> **Task statement**
Please copy out every line of the listing below in which the word "astype" appears.

> **Exercise data**
■ ■ ■ ■

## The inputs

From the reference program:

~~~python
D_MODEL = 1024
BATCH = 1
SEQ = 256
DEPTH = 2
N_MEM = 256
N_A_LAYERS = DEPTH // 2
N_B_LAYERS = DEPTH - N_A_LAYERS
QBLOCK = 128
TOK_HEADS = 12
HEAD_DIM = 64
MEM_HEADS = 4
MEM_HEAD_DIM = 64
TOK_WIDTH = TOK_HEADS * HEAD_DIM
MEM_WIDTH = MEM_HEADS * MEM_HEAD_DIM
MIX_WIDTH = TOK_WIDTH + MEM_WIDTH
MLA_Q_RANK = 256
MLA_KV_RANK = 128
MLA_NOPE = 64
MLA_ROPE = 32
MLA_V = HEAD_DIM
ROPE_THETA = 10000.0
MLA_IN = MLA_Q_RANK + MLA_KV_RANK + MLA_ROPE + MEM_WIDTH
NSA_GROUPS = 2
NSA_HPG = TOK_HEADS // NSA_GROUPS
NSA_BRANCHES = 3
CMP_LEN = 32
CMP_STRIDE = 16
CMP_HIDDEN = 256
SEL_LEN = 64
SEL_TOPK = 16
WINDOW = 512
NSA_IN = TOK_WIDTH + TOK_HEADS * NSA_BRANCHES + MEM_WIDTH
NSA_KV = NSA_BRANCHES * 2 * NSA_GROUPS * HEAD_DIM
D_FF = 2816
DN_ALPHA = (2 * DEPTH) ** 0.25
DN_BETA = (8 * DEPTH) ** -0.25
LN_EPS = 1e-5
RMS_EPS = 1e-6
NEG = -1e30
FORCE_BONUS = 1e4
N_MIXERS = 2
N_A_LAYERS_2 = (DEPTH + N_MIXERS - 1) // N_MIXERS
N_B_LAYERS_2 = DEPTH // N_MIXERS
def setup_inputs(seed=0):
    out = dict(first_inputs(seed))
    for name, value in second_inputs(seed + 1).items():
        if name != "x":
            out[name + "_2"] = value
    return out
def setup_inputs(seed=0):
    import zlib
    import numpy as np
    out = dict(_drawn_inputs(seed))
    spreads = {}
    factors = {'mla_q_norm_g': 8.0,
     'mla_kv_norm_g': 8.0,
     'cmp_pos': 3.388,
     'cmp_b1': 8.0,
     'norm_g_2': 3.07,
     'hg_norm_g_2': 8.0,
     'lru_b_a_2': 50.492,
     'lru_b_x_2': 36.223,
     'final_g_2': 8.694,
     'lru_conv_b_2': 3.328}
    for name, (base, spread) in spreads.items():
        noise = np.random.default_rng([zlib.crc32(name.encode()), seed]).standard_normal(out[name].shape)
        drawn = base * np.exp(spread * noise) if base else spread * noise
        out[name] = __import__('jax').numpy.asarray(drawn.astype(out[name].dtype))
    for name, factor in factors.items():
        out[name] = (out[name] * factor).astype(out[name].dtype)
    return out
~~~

■ ■ ■ ■

> **Answer for this exercise**
        out[name] = __import__('jax').numpy.asarray(drawn.astype(out[name].dtype))
        out[name] = (out[name] * factor).astype(out[name].dtype)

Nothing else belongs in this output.